• [Problem description]: With the first line as the start and the line containing "MLA_WIDTH = N_HEADS * V_DIM" as the end, write out every line of the records exactly.

(Source records)
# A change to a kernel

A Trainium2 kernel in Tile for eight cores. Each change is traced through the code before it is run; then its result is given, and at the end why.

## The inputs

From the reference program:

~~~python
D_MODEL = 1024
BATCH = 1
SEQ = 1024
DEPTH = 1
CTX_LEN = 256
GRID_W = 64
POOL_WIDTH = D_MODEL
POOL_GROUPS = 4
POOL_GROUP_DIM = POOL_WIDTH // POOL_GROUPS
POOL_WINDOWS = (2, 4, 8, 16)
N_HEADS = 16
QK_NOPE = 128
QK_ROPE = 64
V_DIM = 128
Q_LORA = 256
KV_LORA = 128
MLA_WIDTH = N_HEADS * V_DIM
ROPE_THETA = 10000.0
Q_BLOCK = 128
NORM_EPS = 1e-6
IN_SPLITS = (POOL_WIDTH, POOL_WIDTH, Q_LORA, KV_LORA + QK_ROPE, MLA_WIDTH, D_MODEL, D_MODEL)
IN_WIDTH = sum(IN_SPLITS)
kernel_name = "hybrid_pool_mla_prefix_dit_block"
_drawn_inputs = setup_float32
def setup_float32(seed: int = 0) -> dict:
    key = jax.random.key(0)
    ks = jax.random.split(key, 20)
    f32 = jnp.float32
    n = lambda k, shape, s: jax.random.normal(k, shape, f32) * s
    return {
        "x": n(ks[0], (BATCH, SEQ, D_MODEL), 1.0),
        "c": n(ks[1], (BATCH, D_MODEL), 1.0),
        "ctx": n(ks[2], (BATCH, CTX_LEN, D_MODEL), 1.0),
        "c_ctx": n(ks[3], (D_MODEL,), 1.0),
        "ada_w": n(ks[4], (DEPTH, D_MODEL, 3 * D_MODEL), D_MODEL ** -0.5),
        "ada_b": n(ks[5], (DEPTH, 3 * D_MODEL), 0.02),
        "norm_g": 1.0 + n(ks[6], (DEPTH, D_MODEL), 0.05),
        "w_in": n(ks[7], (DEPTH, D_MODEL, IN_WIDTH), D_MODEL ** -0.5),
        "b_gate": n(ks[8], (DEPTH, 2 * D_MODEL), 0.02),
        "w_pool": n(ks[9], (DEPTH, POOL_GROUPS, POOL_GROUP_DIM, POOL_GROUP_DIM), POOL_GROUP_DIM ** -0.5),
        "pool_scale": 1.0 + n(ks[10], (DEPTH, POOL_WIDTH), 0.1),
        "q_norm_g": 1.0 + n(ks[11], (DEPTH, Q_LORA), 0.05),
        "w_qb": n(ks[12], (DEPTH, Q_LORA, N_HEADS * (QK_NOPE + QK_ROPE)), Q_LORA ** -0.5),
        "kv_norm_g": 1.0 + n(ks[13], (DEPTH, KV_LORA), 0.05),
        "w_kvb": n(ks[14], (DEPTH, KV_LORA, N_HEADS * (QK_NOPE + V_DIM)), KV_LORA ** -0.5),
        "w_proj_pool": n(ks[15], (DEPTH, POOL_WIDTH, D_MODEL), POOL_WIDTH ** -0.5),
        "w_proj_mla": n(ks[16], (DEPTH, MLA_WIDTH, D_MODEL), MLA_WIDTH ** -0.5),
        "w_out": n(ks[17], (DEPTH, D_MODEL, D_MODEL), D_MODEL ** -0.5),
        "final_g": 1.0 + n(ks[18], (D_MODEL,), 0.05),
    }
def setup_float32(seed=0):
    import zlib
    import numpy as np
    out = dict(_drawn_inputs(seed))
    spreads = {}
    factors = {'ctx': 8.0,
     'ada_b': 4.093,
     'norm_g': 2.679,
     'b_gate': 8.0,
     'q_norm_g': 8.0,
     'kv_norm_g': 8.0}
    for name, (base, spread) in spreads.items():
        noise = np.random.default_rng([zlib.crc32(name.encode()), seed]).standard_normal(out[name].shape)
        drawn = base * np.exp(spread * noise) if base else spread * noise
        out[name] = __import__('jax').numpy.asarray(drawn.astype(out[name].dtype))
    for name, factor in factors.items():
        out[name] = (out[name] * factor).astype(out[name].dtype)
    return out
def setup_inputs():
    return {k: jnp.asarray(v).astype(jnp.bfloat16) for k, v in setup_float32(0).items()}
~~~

• [Problem solution]:
# A change to a kernel

A Trainium2 kernel in Tile for eight cores. Each change is traced through the code before it is run; then its result is given, and at the end why.

## The inputs

From the reference program:

~~~python
D_MODEL = 1024
BATCH = 1
SEQ = 1024
DEPTH = 1
CTX_LEN = 256
GRID_W = 64
POOL_WIDTH = D_MODEL
POOL_GROUPS = 4
POOL_GROUP_DIM = POOL_WIDTH // POOL_GROUPS
POOL_WINDOWS = (2, 4, 8, 16)
N_HEADS = 16
QK_NOPE = 128
QK_ROPE = 64
V_DIM = 128
Q_LORA = 256
KV_LORA = 128
MLA_WIDTH = N_HEADS * V_DIM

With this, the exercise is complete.